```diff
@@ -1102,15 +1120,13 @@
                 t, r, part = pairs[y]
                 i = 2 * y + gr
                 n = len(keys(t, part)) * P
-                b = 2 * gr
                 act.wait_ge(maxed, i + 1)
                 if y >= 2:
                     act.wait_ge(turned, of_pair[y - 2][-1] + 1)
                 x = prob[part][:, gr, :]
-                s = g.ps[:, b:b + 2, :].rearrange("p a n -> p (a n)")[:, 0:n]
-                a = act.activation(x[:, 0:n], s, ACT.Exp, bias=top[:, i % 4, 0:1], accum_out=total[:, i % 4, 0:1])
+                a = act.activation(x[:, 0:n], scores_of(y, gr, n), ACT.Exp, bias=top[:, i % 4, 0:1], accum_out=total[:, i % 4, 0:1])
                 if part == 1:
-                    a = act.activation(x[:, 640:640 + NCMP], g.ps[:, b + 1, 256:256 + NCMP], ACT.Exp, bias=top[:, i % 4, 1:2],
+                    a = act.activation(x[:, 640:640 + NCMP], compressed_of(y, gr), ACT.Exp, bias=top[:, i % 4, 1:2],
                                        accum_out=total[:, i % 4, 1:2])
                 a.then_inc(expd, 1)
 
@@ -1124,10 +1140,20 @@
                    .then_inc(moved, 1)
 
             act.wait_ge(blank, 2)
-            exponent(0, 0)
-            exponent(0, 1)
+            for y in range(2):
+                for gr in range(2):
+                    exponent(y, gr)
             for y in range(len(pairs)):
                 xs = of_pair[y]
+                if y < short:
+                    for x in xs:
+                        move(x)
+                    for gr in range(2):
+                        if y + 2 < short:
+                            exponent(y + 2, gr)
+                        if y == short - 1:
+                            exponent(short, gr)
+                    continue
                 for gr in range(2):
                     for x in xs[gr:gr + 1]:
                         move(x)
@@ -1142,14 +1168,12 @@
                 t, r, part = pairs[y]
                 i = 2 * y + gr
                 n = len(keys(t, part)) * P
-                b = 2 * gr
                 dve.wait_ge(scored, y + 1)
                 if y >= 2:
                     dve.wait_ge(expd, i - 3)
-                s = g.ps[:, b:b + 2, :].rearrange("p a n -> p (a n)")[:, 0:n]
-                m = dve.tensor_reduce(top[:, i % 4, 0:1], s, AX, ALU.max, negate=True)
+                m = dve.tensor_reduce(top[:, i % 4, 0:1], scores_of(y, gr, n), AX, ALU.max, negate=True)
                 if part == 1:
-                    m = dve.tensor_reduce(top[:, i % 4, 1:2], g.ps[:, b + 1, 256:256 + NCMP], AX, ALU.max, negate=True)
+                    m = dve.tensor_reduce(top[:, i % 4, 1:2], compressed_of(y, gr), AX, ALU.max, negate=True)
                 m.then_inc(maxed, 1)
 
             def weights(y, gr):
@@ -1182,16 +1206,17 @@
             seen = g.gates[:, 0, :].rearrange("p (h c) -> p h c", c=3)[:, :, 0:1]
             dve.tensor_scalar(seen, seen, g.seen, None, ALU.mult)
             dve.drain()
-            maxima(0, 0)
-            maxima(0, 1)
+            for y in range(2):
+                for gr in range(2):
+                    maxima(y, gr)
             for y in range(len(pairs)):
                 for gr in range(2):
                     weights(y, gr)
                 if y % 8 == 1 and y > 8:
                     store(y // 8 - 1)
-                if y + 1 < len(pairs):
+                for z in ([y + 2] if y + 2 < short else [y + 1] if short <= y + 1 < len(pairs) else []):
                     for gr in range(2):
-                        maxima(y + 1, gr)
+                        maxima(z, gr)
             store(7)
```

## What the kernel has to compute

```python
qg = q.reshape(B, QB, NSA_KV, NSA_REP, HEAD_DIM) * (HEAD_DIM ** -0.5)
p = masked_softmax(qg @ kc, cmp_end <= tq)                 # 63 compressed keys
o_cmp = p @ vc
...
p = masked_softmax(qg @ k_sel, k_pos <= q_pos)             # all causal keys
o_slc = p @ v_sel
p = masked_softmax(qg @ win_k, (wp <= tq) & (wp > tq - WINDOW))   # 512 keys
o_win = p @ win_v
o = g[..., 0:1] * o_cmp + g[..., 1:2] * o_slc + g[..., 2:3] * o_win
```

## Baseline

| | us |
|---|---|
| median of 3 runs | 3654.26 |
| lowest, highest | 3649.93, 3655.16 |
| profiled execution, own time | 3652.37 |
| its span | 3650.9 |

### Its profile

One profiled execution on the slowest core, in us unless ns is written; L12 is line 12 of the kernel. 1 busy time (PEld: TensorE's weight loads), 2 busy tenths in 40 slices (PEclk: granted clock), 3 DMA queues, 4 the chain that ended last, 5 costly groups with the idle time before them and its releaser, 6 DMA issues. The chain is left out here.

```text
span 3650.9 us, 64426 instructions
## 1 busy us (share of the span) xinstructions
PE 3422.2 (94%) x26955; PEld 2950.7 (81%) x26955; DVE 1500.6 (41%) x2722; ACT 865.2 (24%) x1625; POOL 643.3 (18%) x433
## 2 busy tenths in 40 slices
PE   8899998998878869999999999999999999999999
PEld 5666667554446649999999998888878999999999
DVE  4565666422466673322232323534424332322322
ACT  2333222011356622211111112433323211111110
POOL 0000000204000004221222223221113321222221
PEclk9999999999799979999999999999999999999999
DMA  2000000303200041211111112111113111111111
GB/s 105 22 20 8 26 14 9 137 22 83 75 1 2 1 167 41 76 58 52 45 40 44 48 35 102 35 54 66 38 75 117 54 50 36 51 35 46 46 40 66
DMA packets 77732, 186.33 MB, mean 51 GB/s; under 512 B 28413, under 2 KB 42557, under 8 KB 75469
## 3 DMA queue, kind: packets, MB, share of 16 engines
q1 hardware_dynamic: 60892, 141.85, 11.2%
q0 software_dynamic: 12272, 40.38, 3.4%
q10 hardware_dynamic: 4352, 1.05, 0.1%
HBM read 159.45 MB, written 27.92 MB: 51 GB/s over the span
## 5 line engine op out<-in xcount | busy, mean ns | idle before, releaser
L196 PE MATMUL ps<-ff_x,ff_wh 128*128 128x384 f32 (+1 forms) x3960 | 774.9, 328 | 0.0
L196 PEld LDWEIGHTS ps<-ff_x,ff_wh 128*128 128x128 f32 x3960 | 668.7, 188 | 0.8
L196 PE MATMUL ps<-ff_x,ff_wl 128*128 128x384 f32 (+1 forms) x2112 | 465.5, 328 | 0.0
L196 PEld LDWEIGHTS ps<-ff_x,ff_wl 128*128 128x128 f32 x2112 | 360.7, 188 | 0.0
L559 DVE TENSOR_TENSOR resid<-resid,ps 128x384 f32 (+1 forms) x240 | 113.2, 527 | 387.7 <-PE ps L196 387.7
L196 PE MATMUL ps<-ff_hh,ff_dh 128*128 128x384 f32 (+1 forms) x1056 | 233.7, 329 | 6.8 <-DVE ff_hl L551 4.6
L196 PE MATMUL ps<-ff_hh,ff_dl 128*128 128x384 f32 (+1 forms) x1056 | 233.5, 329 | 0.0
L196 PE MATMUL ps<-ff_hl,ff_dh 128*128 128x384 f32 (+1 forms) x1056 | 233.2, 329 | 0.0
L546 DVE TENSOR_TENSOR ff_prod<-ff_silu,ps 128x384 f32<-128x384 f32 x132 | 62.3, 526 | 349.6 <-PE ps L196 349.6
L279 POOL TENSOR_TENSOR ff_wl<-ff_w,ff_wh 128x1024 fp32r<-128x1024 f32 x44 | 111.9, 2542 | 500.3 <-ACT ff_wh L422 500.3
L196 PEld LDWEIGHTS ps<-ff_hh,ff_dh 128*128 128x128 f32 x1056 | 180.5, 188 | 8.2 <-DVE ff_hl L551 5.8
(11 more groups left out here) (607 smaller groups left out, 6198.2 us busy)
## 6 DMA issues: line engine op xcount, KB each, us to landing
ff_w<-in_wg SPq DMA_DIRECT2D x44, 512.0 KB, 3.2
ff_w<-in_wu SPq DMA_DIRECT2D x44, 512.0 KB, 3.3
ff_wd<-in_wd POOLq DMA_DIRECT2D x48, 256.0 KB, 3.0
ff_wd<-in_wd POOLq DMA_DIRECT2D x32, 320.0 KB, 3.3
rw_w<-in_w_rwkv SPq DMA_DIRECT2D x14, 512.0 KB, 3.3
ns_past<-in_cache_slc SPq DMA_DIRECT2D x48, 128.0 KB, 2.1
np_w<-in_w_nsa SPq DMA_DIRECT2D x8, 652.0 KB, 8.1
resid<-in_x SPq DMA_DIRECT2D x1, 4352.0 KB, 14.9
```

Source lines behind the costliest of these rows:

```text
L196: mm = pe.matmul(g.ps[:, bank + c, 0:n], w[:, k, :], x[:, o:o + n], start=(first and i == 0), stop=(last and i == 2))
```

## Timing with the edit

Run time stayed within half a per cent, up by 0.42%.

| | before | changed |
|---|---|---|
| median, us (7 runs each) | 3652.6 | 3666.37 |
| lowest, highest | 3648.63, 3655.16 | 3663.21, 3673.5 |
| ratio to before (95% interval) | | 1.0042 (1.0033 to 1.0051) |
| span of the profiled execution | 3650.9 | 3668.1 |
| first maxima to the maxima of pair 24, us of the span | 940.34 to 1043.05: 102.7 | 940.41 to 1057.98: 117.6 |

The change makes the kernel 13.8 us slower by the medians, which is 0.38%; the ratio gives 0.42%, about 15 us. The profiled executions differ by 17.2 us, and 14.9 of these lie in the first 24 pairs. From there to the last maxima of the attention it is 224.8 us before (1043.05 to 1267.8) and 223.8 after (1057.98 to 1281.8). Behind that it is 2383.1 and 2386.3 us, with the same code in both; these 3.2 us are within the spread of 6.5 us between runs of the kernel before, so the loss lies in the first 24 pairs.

____

What to produce: Each line that includes the string "issues" should be copied from the data.

Problem solution:
One profiled execution on the slowest core, in us unless ns is written; L12 is line 12 of the kernel. 1 busy time (PEld: TensorE's weight loads), 2 busy tenths in 40 slices (PEclk: granted clock), 3 DMA queues, 4 the chain that ended last, 5 costly groups with the idle time before them and its releaser, 6 DMA issues. The chain is left out here.
## 6 DMA issues: line engine op xcount, KB each, us to landing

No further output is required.